# [PROBLEM]
The records follow. Count the lines holding "False" and give only the number.

# [EXERCISE MATERIALS]
■ ■ ■ ■ ■ ■ ■

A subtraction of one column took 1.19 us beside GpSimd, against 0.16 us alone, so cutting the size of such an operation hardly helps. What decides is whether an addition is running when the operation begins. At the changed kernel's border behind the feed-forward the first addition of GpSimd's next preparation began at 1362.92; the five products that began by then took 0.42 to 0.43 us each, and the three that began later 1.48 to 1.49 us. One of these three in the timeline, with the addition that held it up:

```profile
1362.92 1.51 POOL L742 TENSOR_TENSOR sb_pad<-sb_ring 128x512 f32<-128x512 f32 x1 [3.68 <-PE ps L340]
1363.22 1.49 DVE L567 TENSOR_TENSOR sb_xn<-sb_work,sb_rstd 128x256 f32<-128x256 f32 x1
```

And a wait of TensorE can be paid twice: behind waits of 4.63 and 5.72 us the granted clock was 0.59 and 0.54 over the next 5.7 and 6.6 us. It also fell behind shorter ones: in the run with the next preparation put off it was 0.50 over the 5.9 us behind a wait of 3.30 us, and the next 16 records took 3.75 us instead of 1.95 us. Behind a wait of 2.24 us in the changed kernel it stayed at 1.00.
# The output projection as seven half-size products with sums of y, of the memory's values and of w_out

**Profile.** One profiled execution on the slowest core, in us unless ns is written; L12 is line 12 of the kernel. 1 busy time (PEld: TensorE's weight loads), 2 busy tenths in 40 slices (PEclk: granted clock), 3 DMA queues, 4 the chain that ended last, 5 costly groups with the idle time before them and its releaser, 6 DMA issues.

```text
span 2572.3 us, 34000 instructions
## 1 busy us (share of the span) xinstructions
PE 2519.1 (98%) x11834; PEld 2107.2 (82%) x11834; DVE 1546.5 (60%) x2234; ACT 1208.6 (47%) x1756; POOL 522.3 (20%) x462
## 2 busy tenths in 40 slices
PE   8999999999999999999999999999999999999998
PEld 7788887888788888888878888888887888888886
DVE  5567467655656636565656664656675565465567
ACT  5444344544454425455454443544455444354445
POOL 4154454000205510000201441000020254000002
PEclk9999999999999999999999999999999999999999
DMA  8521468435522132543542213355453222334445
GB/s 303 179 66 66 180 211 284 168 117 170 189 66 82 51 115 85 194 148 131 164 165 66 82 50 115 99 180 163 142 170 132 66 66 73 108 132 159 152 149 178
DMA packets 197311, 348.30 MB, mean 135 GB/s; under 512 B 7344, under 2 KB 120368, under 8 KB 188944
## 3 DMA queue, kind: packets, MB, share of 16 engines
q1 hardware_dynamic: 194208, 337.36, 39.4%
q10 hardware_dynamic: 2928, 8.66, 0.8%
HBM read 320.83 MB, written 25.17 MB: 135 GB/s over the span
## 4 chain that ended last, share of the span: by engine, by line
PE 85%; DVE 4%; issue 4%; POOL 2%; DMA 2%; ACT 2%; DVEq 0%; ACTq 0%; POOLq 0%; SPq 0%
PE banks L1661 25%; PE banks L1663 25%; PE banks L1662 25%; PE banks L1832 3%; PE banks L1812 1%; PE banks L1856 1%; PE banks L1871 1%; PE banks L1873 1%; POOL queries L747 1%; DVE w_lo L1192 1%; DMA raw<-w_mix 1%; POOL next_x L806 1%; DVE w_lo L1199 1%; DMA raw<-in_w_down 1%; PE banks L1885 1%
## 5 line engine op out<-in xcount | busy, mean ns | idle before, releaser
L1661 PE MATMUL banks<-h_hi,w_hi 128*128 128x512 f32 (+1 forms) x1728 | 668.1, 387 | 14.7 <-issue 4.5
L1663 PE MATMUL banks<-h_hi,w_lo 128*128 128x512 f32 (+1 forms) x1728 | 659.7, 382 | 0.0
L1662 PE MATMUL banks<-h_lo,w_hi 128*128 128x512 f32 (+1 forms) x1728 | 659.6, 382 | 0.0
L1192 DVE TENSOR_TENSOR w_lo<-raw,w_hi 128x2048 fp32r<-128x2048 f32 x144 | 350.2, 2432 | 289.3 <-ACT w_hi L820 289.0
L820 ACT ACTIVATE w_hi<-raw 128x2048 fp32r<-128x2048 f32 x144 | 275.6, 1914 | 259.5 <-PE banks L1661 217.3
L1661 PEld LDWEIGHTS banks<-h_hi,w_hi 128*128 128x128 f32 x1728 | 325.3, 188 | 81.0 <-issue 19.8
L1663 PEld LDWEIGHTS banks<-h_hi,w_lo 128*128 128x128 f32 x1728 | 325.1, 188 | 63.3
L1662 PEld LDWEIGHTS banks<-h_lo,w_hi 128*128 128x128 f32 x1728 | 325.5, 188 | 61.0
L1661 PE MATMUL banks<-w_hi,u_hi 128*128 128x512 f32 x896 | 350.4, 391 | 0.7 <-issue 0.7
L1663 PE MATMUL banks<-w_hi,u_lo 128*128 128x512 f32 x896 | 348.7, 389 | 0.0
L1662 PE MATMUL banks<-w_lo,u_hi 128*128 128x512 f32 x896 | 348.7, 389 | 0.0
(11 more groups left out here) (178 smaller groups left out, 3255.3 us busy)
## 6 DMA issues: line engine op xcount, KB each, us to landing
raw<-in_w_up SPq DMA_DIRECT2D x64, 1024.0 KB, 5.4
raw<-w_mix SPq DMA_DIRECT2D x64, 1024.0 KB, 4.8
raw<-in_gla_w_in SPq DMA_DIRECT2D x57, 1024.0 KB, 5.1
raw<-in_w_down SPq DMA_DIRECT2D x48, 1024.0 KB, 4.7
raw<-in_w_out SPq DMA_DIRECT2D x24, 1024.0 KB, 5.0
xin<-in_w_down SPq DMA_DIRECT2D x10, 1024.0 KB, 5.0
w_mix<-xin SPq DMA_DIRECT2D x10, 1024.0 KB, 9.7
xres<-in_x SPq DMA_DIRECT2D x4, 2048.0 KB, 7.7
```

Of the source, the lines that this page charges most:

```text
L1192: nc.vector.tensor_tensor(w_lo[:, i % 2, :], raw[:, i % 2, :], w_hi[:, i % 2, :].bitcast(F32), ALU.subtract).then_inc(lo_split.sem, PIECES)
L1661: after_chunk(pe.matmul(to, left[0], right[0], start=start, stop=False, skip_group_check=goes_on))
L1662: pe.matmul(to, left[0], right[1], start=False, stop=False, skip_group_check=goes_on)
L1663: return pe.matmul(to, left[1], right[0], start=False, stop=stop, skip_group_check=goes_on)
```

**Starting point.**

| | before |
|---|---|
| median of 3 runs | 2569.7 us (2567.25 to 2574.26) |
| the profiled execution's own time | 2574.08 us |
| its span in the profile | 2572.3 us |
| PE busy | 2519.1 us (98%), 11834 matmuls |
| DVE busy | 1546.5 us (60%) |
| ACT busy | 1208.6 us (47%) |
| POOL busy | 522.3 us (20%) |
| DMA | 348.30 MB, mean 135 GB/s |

■ ■ ■ ■ ■ ■ ■

# [RESPONSE TO THIS EXERCISE]
3